═══ Data section

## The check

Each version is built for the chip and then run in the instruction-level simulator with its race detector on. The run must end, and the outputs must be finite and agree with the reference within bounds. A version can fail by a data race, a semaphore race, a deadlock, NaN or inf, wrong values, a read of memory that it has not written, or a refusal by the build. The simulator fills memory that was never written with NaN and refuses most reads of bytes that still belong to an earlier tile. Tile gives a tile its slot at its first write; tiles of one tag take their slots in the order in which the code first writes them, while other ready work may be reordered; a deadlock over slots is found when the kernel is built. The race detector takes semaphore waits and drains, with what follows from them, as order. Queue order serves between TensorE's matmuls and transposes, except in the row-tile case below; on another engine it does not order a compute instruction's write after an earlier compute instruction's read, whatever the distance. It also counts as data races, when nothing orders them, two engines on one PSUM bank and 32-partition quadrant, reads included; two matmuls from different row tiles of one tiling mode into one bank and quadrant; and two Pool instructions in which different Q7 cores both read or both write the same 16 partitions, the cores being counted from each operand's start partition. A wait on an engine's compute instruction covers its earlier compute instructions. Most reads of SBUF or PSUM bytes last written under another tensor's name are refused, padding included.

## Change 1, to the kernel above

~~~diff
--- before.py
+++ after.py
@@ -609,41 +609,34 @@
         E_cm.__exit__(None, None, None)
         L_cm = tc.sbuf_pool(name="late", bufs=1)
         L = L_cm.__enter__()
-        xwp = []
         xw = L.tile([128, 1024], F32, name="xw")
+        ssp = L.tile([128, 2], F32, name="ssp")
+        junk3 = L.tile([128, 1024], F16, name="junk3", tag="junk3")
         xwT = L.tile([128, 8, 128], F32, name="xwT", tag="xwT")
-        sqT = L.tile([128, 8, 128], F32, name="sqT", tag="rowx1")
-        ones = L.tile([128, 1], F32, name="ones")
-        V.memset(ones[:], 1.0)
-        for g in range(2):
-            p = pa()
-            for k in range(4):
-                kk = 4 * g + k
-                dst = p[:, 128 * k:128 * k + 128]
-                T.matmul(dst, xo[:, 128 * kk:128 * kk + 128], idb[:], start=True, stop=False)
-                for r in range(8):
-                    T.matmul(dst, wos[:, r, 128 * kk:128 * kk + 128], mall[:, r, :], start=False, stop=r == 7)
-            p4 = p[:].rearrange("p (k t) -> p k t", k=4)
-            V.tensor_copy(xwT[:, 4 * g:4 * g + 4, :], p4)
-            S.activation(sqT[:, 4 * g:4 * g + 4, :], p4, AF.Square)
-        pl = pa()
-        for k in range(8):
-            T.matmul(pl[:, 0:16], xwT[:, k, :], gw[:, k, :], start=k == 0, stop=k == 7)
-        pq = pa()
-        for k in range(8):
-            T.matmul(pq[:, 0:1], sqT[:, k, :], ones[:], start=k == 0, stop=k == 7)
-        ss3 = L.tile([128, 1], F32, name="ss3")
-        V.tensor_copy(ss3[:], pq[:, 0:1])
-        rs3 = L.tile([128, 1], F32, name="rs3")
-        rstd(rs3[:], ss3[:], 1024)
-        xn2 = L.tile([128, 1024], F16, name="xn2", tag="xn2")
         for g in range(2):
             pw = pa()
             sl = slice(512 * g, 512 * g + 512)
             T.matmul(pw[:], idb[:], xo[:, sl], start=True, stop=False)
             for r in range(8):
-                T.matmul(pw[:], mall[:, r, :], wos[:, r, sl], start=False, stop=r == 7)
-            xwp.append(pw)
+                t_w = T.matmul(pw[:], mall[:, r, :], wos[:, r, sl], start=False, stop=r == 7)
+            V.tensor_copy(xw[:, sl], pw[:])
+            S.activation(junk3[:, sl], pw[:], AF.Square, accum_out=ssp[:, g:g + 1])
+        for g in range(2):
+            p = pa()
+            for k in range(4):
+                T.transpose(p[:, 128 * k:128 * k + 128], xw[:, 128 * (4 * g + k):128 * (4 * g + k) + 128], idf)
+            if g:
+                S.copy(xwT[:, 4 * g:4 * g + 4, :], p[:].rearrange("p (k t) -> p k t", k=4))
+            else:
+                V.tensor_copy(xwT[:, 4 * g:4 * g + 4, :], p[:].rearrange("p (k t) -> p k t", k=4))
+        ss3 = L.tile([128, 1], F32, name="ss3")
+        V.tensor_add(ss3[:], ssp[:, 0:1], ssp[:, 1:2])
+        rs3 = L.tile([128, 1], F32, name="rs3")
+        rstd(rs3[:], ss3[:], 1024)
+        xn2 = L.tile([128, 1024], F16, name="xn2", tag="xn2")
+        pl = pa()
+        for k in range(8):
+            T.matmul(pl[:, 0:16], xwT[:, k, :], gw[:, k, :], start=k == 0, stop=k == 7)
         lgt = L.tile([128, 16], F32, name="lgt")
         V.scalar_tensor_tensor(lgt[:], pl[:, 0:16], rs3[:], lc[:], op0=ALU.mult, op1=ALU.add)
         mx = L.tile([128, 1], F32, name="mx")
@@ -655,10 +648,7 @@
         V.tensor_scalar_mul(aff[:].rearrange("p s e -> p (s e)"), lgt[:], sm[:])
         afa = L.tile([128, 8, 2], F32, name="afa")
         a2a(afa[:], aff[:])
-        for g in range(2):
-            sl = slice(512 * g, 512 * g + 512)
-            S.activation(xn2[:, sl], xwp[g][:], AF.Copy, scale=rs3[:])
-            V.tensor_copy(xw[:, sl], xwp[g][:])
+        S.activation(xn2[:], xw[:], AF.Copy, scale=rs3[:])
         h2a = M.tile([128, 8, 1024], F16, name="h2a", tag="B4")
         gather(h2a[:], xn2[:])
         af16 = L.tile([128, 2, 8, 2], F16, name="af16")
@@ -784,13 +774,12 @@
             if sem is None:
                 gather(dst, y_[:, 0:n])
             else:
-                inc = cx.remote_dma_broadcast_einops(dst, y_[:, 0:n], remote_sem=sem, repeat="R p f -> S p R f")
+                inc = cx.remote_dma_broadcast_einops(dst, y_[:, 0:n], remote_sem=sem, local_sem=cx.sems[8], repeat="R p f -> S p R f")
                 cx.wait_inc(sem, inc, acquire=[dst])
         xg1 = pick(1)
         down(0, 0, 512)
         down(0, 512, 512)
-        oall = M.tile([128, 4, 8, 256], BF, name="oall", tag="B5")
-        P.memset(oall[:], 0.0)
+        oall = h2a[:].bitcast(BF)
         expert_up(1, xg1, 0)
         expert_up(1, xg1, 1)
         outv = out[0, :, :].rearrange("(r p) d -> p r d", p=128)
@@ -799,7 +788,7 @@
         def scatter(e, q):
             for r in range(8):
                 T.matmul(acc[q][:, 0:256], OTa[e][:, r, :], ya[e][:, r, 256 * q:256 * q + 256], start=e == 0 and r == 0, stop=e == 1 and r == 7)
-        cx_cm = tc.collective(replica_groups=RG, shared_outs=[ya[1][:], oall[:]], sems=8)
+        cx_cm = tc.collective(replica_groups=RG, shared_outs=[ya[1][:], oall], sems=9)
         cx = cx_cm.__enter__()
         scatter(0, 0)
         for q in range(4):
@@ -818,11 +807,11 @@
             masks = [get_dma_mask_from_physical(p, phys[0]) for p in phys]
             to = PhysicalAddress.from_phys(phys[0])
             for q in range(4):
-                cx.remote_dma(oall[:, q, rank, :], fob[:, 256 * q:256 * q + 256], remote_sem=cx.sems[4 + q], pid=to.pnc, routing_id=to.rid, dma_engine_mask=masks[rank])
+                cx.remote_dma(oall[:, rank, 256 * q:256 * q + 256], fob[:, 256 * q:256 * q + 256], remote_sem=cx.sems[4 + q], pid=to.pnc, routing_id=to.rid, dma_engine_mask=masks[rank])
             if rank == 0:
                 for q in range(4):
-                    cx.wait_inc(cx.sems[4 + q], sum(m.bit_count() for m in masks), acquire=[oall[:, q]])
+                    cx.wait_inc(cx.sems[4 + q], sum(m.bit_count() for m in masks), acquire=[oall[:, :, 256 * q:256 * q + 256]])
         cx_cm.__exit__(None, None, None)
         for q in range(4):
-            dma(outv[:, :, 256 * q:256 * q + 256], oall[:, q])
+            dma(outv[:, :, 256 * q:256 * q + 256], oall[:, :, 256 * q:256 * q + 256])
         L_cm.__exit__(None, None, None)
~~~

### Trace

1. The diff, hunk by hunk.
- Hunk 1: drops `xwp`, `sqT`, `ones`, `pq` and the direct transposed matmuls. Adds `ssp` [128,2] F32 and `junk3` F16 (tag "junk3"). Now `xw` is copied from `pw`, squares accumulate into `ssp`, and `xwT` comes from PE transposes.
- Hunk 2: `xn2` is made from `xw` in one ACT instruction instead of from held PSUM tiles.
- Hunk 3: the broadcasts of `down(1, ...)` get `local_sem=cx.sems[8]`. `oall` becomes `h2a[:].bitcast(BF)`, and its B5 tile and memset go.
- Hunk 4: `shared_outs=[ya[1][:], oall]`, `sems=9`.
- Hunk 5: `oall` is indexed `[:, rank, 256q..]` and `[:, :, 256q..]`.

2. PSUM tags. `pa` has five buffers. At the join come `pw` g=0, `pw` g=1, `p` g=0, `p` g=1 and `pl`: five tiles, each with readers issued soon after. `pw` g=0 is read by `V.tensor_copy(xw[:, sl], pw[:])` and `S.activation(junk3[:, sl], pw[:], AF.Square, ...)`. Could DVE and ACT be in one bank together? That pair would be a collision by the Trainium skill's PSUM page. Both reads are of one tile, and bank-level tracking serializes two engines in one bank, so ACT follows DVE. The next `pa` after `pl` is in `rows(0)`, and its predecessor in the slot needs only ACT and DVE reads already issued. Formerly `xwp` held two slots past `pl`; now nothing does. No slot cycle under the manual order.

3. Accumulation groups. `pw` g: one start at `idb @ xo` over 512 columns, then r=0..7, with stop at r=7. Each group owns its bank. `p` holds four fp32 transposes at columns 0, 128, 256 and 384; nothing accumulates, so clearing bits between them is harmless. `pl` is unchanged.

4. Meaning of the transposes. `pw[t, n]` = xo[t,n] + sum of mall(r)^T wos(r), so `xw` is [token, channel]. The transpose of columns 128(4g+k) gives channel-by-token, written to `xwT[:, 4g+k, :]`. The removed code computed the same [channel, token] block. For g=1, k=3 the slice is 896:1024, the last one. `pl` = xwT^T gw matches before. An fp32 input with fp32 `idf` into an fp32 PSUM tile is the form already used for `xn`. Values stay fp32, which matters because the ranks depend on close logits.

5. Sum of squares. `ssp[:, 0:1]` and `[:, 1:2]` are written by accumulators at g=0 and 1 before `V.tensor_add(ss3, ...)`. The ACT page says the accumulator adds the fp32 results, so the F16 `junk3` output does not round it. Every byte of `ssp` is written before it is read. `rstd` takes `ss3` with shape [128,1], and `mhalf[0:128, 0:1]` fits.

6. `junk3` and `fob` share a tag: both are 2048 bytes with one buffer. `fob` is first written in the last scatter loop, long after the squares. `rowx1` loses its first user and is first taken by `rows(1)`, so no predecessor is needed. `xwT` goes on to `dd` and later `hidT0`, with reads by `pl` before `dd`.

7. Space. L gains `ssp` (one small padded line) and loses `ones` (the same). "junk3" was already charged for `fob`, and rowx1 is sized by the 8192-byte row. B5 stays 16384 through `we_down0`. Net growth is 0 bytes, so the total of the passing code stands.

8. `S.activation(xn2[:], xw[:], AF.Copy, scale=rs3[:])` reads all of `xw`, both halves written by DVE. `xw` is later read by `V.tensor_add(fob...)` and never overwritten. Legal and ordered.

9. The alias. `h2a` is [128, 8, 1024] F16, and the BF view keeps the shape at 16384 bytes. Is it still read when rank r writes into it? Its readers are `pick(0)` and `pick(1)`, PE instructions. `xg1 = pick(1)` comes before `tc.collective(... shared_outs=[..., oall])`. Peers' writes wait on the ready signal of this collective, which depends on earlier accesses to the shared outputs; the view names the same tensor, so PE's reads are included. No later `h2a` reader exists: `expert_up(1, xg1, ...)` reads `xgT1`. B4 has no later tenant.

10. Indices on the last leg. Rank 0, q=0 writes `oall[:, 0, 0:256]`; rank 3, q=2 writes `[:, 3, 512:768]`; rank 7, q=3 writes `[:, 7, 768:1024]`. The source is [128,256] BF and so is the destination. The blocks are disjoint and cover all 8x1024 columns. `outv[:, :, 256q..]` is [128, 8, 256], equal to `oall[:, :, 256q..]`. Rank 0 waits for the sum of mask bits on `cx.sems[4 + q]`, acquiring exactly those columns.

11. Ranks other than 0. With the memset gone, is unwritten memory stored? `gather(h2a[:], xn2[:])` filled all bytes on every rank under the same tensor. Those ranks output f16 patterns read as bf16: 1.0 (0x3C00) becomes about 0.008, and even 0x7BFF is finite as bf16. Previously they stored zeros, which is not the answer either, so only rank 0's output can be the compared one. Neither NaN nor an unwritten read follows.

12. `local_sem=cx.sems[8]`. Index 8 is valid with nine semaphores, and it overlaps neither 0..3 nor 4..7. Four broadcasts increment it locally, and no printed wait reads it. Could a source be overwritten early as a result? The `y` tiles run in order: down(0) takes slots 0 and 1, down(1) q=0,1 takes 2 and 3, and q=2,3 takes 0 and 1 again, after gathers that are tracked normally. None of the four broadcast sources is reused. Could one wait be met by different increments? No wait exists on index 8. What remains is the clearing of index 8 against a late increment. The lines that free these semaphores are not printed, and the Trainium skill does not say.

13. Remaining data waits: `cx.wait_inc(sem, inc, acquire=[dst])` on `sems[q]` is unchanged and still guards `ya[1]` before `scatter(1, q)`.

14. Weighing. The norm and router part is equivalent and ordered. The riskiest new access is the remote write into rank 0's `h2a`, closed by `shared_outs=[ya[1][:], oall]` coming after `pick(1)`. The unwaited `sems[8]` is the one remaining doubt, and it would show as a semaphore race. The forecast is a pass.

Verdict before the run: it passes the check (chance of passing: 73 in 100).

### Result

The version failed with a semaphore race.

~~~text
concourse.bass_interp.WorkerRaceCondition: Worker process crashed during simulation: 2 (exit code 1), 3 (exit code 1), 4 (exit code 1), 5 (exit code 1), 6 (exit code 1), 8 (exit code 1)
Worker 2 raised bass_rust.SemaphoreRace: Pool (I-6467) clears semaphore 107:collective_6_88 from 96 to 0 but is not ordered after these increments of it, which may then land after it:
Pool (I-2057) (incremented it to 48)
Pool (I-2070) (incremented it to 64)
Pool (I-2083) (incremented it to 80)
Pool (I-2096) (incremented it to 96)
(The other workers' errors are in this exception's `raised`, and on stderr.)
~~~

══════

- [Your goal]: From the data above, output only the lines between the line containing "256], oall[:, q])" and the line containing "held PSUM tiles.", inclusive, exactly as written.

- [Your response]:
-            dma(outv[:, :, 256 * q:256 * q + 256], oall[:, q])
+            dma(outv[:, :, 256 * q:256 * q + 256], oall[:, :, 256 * q:256 * q + 256])
         L_cm.__exit__(None, None, None)
~~~

### Trace

1. The diff, hunk by hunk.
- Hunk 1: drops `xwp`, `sqT`, `ones`, `pq` and the direct transposed matmuls. Adds `ssp` [128,2] F32 and `junk3` F16 (tag "junk3"). Now `xw` is copied from `pw`, squares accumulate into `ssp`, and `xwT` comes from PE transposes.
- Hunk 2: `xn2` is made from `xw` in one ACT instruction instead of from held PSUM tiles.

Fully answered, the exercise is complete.